◆ **Goal of the exercise**:
Only the number should be given: how many lines below contain "live".

◆ **Source records**:

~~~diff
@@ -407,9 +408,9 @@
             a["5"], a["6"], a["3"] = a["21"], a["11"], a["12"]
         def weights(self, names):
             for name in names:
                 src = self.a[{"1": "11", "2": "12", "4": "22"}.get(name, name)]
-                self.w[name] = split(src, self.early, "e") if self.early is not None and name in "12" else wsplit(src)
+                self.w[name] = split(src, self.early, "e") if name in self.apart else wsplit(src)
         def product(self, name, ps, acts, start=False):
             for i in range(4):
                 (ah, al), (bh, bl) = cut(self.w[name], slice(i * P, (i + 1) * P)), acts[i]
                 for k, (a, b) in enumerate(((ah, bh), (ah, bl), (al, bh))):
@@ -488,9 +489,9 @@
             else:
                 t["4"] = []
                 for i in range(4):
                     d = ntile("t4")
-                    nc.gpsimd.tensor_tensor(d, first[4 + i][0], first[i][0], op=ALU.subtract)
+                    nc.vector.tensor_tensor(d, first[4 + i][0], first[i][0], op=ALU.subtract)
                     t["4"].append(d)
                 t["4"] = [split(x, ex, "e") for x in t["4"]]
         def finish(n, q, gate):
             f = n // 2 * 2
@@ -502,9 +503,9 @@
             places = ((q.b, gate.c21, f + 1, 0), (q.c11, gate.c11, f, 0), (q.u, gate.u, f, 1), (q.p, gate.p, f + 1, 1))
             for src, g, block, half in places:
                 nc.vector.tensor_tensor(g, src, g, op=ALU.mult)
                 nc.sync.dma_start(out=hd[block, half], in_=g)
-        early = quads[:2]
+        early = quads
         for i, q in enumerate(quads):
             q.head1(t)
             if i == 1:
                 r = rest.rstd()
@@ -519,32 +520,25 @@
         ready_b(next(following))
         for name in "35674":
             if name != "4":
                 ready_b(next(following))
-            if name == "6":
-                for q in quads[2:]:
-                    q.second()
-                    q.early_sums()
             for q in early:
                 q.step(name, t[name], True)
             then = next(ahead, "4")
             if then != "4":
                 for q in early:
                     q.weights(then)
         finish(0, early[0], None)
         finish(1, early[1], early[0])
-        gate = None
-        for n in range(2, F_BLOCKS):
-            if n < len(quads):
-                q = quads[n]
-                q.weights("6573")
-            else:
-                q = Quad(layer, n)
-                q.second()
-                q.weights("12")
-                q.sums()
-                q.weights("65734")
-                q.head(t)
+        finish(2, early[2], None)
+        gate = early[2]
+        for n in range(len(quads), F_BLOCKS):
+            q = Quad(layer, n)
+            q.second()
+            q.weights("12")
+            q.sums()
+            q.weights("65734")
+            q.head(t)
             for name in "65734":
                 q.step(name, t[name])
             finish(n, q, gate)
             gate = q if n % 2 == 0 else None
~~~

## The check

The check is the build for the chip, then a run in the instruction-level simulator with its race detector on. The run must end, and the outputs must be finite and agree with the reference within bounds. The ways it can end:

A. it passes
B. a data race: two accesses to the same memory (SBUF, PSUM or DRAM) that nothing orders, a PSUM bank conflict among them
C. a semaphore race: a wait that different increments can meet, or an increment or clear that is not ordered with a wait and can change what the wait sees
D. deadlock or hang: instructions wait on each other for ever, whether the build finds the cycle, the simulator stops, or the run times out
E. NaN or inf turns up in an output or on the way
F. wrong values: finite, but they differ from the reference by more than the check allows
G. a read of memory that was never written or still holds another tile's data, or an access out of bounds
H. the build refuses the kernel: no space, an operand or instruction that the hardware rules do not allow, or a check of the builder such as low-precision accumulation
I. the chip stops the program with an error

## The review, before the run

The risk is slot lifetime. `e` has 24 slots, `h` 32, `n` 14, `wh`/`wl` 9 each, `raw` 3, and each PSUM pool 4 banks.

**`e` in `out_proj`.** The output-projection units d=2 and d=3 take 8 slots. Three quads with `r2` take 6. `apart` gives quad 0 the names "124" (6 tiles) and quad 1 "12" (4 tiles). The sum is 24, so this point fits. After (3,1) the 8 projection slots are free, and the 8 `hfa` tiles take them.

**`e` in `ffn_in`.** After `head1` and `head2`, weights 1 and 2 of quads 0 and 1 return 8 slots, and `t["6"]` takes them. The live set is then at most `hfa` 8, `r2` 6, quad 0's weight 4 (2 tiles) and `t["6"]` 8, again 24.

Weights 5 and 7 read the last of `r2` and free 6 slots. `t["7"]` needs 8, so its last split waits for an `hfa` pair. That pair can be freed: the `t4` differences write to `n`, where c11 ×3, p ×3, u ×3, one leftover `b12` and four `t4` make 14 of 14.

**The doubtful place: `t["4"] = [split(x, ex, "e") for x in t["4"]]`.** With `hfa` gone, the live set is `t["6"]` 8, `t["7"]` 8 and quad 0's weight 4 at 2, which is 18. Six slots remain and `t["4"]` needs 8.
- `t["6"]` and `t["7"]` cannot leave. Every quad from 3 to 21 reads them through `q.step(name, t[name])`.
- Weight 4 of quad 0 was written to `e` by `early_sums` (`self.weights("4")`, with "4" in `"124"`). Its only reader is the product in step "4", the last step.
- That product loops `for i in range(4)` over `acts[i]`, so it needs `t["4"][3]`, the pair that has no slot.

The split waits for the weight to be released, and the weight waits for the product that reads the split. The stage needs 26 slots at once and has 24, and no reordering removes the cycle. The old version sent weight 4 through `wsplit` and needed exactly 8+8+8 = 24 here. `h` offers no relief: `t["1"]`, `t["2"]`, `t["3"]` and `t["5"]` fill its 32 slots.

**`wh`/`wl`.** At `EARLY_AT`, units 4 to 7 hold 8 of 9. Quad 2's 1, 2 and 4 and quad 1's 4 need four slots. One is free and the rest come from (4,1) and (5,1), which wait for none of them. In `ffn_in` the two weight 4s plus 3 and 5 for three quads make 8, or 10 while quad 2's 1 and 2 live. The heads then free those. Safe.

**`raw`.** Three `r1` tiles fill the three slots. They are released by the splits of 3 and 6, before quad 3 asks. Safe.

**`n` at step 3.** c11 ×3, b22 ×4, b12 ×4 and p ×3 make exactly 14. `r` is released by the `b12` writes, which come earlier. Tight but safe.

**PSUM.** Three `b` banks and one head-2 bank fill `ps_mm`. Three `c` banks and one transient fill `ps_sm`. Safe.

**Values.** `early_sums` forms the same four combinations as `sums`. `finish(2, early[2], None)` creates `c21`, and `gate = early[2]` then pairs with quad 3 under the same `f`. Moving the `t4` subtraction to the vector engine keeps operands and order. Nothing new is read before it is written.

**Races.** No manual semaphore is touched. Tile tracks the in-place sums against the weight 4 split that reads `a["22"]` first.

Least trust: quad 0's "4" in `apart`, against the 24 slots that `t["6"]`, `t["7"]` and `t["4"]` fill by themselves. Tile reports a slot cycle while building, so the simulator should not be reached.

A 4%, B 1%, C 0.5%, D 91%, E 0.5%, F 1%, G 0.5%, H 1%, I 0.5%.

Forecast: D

◆ **Exercise solution**:
3